> **Exercise goal**
Wherever "vector" turns up in the entries, copy out the line that holds it.

= = = =

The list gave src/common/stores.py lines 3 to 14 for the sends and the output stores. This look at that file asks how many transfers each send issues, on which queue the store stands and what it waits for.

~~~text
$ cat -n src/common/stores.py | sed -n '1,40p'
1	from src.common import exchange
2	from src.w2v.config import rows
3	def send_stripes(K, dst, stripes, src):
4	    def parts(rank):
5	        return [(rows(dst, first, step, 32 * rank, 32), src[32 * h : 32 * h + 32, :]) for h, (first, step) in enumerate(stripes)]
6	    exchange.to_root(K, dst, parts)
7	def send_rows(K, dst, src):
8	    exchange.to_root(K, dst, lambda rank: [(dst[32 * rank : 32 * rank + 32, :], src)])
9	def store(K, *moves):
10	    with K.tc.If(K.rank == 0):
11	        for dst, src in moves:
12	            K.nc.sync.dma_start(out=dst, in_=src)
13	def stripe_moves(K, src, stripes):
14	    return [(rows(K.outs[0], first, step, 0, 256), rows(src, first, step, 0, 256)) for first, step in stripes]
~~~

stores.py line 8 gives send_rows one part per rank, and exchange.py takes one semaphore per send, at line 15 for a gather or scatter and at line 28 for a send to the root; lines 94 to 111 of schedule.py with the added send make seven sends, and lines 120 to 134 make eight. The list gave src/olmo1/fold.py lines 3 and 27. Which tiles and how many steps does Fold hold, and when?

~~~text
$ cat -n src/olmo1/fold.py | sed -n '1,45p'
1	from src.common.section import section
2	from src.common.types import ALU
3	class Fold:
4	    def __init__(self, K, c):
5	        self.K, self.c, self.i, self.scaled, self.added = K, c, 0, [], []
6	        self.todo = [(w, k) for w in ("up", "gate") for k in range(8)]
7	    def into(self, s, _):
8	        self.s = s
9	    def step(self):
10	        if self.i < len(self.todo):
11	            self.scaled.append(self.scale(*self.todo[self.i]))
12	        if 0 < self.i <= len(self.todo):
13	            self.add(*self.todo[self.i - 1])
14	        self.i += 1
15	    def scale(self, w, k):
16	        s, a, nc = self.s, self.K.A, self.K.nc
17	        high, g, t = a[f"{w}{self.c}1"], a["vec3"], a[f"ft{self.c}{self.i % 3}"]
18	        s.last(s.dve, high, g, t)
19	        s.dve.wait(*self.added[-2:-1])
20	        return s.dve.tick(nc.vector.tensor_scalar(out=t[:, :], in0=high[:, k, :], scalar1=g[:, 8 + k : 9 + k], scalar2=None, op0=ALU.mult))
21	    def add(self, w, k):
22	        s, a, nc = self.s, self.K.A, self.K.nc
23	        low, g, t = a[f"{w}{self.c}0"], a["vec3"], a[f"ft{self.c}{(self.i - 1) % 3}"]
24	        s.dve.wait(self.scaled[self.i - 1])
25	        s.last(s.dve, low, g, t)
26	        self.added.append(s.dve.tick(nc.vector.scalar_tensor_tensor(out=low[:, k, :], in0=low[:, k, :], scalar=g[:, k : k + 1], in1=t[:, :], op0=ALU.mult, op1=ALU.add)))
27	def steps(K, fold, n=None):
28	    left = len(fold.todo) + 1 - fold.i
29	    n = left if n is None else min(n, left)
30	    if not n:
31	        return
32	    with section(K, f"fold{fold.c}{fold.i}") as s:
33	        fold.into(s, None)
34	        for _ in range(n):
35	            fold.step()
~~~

= = = =

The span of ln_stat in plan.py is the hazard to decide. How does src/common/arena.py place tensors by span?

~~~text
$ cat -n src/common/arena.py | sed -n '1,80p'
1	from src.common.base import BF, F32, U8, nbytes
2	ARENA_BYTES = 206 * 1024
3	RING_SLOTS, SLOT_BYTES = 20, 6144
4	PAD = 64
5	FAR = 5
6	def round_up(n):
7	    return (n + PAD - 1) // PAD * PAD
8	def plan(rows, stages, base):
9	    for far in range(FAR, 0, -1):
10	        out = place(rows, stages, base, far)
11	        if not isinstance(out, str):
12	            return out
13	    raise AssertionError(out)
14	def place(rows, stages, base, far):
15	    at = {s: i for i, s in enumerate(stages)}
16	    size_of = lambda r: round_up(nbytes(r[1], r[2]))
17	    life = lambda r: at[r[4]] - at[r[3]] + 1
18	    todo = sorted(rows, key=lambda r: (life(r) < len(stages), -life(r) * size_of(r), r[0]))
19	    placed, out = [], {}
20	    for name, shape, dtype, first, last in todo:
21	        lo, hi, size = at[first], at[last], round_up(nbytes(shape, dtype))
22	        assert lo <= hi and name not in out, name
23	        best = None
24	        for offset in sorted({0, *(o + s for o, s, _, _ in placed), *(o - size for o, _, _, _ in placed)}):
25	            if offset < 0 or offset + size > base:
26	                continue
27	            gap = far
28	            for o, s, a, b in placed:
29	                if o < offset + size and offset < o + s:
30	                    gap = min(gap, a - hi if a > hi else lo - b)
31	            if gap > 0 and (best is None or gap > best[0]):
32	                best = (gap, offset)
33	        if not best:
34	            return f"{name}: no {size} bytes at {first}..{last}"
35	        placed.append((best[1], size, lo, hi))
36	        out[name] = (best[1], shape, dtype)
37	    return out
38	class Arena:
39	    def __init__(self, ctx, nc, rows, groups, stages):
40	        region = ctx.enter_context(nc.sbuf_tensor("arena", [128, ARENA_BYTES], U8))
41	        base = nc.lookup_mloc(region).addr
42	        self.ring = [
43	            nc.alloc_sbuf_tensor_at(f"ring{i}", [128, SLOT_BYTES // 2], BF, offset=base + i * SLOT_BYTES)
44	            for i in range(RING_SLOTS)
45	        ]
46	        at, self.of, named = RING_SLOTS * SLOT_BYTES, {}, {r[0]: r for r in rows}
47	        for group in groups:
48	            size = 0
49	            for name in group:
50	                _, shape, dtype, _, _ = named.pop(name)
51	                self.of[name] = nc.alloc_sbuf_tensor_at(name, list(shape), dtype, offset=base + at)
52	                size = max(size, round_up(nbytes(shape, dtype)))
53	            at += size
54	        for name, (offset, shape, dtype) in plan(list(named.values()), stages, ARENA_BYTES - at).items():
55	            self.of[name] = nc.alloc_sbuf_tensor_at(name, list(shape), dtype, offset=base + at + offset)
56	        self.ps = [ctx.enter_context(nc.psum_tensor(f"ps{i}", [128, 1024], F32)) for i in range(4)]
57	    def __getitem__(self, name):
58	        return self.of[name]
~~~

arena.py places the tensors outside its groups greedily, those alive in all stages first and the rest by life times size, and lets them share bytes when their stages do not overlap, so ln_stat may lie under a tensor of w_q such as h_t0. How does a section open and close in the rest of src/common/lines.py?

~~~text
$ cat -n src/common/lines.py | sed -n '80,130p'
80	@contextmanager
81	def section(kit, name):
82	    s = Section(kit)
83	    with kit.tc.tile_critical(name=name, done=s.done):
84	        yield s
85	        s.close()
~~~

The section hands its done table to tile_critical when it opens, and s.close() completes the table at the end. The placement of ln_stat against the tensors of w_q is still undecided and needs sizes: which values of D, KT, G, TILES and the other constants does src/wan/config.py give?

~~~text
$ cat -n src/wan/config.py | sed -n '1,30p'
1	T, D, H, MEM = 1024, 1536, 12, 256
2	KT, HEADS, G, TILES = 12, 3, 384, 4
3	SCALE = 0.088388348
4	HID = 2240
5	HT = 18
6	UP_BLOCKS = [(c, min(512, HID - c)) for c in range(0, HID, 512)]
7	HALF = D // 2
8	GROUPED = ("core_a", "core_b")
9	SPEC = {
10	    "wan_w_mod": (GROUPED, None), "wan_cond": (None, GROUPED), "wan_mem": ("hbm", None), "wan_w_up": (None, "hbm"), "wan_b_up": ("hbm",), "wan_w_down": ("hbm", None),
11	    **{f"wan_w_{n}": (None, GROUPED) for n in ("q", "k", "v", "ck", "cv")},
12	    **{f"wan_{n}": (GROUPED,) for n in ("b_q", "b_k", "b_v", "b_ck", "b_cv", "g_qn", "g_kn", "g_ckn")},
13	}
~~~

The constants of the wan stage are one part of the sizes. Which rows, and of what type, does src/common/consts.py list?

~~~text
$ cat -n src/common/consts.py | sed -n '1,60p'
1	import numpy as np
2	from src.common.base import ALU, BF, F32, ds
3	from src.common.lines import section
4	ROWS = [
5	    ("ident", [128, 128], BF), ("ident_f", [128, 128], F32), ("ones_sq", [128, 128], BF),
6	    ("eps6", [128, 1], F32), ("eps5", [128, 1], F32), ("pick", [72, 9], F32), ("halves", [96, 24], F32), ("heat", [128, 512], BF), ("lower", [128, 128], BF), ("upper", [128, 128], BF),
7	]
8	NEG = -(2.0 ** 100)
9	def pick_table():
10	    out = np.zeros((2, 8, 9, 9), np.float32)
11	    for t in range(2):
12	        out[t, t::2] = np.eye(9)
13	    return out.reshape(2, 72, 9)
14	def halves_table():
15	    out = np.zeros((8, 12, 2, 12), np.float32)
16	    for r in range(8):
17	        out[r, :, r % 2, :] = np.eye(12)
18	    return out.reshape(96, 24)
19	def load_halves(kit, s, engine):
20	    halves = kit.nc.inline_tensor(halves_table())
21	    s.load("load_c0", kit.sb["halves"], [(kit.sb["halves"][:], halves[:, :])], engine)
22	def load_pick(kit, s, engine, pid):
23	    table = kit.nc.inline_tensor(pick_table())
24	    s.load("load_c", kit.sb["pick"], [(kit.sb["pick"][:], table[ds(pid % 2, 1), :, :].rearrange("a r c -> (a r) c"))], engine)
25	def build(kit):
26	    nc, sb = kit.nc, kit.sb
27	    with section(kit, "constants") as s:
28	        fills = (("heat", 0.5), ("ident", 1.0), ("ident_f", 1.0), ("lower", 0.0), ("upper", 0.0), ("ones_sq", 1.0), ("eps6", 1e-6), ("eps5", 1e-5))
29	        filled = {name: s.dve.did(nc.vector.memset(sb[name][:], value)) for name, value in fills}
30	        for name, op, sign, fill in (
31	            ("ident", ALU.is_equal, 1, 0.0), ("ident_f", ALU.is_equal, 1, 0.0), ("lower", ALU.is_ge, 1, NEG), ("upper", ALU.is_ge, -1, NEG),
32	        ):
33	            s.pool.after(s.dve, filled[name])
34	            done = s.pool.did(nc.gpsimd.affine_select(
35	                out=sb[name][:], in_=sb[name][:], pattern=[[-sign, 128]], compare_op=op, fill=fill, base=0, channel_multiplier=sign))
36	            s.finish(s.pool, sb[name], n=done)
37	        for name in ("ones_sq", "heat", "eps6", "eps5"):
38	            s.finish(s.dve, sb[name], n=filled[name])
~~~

= = = =

> **Reply**
20	        return s.dve.tick(nc.vector.tensor_scalar(out=t[:, :], in0=high[:, k, :], scalar1=g[:, 8 + k : 9 + k], scalar2=None, op0=ALU.mult))
26	        self.added.append(s.dve.tick(nc.vector.scalar_tensor_tensor(out=low[:, k, :], in0=low[:, k, :], scalar=g[:, k : k + 1], in1=t[:, :], op0=ALU.mult, op1=ALU.add)))
29	        filled = {name: s.dve.did(nc.vector.memset(sb[name][:], value)) for name, value in fills}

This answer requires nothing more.